[DATA TO PROCESS Boundary: Start]
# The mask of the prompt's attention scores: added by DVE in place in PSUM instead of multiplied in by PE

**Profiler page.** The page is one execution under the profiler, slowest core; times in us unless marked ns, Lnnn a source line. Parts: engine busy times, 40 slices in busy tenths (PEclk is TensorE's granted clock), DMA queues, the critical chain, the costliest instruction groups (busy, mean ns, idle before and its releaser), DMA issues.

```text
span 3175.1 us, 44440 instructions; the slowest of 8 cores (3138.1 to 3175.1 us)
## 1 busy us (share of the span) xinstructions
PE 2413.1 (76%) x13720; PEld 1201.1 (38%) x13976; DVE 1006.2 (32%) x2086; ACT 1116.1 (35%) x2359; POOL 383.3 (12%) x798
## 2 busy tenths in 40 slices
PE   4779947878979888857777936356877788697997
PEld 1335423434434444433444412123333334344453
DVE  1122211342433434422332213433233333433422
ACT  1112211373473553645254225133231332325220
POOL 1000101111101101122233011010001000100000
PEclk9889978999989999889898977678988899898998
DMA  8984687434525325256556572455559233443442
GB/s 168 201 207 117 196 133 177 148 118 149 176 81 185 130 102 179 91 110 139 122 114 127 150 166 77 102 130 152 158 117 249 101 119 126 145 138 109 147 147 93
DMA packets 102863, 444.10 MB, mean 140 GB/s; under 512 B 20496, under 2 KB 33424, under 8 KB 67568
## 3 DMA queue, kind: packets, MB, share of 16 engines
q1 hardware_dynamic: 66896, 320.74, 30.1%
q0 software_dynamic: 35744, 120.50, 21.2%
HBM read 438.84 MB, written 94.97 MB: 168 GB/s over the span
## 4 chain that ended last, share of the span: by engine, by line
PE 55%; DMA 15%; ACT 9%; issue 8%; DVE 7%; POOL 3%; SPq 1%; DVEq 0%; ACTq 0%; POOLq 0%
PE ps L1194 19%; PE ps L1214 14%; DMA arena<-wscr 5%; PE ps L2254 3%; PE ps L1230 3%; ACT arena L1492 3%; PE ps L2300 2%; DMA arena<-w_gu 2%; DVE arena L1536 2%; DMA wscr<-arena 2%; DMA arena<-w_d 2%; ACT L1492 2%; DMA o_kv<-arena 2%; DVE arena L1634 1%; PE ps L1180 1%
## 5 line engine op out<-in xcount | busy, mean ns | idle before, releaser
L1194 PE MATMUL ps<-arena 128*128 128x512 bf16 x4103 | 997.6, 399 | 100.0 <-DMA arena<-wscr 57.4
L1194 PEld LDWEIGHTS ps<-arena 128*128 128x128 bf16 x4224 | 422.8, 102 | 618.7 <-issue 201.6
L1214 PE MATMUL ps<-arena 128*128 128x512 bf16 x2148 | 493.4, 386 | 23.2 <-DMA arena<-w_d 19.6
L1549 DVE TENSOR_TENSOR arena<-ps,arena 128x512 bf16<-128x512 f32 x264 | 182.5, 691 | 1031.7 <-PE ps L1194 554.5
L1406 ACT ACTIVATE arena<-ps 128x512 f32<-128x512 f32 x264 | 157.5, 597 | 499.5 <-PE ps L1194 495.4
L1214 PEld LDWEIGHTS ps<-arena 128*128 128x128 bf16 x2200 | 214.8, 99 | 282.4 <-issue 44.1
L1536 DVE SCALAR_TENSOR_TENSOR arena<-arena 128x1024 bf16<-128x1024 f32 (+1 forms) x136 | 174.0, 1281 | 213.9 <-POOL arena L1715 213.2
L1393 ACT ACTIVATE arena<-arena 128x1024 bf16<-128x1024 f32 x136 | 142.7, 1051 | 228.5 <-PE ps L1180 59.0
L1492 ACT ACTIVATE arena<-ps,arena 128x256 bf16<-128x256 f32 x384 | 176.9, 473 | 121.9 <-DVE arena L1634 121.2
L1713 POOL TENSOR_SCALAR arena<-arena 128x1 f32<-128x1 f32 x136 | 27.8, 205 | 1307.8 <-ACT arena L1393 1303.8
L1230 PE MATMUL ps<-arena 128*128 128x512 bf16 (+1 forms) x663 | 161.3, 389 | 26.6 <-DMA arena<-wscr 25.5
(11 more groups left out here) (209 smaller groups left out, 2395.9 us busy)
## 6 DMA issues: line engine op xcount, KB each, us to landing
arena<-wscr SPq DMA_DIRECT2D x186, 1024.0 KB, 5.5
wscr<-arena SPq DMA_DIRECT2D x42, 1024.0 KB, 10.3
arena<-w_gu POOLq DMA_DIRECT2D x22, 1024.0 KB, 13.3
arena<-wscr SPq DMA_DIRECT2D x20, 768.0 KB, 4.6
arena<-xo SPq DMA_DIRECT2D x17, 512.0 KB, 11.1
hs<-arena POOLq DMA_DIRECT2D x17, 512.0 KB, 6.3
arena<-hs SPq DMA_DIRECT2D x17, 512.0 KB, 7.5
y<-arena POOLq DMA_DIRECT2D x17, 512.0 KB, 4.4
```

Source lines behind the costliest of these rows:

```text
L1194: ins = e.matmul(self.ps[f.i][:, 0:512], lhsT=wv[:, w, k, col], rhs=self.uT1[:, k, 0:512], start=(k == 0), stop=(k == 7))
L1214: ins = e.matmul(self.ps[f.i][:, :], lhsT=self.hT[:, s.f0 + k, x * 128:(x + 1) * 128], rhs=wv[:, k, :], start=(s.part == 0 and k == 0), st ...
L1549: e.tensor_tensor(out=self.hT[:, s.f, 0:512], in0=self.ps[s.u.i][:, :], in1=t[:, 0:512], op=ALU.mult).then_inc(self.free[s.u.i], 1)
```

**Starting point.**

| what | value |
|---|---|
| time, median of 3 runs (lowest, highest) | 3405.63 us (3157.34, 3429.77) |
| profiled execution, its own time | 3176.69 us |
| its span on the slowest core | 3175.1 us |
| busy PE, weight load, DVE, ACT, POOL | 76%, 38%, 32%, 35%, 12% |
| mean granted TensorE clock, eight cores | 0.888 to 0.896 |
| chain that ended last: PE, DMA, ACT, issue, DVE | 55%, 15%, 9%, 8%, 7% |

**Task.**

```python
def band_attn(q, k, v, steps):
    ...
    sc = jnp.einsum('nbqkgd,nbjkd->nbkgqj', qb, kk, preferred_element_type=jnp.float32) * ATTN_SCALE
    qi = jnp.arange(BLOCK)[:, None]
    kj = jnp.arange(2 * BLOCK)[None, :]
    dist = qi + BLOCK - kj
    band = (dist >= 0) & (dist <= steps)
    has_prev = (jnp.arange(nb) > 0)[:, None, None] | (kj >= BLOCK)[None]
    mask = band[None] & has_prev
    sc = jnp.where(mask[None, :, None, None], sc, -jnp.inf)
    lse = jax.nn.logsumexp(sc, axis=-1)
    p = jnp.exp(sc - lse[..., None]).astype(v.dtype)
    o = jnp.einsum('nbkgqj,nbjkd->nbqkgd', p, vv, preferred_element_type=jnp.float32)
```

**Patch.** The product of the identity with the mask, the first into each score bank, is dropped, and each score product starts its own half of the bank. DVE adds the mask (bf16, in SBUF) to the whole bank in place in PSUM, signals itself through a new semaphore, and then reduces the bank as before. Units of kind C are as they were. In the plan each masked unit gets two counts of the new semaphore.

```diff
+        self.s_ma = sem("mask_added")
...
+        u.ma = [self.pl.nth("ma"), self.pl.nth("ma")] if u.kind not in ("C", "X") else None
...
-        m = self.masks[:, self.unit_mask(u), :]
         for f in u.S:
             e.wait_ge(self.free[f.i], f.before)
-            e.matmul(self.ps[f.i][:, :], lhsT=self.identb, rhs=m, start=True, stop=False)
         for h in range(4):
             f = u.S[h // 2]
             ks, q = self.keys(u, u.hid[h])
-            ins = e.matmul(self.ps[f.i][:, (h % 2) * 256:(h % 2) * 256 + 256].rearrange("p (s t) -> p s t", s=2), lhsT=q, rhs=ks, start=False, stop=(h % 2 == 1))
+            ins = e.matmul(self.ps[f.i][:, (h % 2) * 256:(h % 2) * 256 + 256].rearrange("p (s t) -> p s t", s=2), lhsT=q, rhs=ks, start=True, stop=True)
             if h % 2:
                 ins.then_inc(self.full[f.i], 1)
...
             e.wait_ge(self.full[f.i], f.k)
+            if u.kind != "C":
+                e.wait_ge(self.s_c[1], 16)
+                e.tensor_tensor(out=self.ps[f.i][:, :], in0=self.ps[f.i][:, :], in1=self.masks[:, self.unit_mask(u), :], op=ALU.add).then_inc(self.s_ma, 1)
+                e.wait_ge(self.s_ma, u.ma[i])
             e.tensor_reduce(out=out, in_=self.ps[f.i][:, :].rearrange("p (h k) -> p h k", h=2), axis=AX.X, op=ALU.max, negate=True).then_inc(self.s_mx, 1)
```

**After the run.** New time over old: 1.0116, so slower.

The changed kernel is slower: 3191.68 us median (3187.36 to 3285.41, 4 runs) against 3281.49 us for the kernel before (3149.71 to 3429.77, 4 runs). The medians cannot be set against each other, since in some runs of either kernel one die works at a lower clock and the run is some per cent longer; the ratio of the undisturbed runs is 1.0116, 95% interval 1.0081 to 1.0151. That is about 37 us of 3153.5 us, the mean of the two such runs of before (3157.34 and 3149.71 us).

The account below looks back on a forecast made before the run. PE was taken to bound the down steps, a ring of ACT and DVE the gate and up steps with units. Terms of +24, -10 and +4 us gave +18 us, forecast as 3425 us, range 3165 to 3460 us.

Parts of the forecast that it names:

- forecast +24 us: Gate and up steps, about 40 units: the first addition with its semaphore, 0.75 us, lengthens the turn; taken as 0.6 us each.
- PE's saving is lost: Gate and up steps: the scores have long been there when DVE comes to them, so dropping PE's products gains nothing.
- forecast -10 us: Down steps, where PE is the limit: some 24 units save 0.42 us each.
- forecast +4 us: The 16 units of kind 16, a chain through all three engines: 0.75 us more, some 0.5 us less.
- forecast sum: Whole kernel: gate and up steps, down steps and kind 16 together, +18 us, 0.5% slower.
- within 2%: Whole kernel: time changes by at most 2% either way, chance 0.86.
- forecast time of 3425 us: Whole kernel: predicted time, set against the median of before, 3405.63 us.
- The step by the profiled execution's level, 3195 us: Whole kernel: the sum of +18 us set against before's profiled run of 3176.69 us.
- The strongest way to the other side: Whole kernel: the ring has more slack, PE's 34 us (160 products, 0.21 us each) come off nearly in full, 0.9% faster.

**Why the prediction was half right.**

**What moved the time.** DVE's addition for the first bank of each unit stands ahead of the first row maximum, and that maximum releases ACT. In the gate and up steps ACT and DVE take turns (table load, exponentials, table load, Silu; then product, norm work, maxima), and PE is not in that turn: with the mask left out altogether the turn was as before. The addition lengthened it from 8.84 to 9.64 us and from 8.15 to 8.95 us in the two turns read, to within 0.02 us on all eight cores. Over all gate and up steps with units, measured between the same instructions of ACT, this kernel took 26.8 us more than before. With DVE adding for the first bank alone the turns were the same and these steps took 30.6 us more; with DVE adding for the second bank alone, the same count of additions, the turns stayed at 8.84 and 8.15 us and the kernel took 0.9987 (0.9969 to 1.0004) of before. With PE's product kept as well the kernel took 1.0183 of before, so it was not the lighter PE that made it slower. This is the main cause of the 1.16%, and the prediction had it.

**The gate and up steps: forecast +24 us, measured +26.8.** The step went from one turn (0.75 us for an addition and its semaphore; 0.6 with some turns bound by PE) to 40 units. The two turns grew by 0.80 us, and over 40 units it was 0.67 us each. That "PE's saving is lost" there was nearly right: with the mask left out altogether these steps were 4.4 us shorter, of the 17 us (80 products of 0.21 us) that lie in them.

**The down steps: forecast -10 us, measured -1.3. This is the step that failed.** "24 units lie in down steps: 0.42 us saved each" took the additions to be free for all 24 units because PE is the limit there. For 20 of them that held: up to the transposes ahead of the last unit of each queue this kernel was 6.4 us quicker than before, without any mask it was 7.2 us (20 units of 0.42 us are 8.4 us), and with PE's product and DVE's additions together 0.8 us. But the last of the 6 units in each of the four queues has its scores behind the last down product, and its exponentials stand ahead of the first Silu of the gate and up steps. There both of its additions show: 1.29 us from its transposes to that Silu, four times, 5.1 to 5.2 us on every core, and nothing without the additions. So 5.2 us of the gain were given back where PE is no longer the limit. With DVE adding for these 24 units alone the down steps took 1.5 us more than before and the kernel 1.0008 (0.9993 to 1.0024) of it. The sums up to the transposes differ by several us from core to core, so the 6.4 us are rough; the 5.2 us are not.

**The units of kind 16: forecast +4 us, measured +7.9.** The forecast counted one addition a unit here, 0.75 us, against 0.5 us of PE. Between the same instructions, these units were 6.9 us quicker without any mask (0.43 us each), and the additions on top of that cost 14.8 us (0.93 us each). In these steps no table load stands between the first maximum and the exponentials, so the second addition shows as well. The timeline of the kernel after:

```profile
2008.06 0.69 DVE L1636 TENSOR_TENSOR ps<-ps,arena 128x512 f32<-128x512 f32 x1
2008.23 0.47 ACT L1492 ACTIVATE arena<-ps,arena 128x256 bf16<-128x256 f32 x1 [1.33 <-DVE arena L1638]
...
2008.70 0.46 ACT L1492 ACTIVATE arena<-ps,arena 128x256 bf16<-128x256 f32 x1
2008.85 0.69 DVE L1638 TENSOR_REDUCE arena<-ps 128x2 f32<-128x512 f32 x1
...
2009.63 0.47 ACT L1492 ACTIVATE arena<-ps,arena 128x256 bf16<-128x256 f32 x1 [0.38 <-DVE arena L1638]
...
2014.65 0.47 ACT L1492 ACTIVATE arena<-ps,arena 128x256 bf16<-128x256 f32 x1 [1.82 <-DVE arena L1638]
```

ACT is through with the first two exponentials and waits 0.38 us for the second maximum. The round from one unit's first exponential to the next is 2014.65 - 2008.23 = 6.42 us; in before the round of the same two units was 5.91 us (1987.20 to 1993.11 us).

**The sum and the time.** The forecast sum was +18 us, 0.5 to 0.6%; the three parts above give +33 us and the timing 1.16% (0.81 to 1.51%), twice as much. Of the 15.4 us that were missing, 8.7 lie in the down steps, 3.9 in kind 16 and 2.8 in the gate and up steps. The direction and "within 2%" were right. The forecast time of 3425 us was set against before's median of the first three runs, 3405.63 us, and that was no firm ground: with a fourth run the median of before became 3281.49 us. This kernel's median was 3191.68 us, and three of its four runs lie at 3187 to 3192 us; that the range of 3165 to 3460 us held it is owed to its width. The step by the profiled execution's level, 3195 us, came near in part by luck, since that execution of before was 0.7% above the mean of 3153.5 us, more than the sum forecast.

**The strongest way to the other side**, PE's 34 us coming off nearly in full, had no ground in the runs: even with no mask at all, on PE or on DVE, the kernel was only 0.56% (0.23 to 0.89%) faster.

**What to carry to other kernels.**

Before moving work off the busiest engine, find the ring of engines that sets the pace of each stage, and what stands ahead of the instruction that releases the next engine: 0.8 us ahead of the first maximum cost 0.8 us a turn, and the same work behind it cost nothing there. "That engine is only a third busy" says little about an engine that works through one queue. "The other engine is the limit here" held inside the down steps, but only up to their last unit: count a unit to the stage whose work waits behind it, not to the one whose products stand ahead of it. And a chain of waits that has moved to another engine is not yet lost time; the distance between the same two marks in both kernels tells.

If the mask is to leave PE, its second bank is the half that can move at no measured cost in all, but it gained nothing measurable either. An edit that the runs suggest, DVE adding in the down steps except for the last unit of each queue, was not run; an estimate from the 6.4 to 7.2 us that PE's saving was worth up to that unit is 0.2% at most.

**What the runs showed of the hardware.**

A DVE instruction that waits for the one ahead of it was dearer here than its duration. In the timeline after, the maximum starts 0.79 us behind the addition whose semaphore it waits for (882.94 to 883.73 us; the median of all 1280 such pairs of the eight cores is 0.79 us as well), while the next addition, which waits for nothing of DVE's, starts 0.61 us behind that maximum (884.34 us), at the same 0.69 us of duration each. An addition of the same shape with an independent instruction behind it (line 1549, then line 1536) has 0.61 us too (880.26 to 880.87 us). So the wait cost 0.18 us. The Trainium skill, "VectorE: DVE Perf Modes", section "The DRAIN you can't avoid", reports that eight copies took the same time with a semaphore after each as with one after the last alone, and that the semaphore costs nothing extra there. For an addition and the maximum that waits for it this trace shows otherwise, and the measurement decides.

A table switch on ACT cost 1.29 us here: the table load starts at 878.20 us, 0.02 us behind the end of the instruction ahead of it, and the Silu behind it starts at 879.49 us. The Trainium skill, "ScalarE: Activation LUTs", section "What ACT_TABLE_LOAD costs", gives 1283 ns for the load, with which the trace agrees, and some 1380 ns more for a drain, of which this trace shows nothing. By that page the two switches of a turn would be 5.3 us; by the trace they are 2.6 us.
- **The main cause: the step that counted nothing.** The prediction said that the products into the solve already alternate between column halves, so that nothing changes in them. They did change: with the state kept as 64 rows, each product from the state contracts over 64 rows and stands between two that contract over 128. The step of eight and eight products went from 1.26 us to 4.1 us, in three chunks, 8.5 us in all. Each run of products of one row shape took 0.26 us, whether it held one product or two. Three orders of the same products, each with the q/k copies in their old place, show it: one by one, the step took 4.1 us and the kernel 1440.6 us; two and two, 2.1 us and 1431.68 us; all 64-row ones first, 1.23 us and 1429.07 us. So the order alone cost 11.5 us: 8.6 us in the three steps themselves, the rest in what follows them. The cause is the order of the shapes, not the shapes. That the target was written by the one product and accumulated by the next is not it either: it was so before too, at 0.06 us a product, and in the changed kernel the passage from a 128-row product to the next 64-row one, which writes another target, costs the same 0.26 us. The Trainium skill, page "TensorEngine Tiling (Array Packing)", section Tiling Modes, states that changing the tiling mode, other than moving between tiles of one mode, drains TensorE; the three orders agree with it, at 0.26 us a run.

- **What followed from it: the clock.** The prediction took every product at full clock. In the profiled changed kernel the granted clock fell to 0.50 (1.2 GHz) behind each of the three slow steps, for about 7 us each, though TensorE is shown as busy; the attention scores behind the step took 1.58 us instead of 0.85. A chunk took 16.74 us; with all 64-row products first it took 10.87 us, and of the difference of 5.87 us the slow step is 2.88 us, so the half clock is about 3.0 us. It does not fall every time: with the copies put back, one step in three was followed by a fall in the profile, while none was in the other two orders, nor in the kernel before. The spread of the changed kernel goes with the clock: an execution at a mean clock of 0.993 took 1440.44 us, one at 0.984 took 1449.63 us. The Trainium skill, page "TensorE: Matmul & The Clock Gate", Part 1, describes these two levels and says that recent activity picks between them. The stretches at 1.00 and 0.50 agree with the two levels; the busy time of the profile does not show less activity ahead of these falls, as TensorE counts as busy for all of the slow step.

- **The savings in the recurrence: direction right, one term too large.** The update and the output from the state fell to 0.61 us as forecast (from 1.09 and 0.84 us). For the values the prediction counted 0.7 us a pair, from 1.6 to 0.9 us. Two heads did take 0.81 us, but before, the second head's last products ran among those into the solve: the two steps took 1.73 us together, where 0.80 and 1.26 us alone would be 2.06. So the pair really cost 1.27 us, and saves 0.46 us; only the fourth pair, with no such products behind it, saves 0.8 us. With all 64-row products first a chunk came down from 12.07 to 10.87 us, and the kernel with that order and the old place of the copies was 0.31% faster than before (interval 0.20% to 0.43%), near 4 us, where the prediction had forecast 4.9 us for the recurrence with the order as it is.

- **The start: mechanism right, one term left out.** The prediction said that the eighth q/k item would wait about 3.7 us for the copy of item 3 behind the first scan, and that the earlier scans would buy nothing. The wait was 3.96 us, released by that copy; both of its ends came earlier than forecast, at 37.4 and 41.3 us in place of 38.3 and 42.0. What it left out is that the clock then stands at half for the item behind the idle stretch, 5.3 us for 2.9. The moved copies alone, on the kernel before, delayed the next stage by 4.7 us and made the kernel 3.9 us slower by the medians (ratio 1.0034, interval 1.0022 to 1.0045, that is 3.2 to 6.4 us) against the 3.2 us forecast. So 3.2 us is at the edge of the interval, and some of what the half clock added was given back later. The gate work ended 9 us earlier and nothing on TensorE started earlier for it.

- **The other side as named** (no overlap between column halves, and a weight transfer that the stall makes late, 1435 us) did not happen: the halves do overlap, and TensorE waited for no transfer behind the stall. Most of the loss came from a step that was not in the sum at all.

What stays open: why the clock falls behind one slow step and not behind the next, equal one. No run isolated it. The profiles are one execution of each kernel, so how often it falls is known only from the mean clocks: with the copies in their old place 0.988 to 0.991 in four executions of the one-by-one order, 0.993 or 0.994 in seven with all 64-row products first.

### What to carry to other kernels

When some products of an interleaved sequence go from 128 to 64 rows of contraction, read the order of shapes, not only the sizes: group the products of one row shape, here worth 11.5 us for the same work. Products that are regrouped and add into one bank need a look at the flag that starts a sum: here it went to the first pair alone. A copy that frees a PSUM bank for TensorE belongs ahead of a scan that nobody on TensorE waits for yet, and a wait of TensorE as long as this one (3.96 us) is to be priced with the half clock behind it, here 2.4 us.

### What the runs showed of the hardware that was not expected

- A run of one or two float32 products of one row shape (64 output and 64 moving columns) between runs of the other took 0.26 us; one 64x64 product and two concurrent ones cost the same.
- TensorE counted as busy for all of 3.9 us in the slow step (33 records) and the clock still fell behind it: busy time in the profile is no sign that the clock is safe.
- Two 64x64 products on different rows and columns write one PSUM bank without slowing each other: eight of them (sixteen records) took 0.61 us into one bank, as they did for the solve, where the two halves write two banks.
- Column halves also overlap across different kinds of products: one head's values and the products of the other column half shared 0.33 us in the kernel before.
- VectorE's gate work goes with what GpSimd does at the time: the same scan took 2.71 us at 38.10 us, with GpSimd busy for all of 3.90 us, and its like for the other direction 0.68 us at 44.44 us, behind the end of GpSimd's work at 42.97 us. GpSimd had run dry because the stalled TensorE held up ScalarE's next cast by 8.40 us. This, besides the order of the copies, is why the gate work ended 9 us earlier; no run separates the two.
[DATA TO PROCESS Boundary: End]
Work out how many lines of the preceding data contain the word "POOLq". Reply with that number only.

4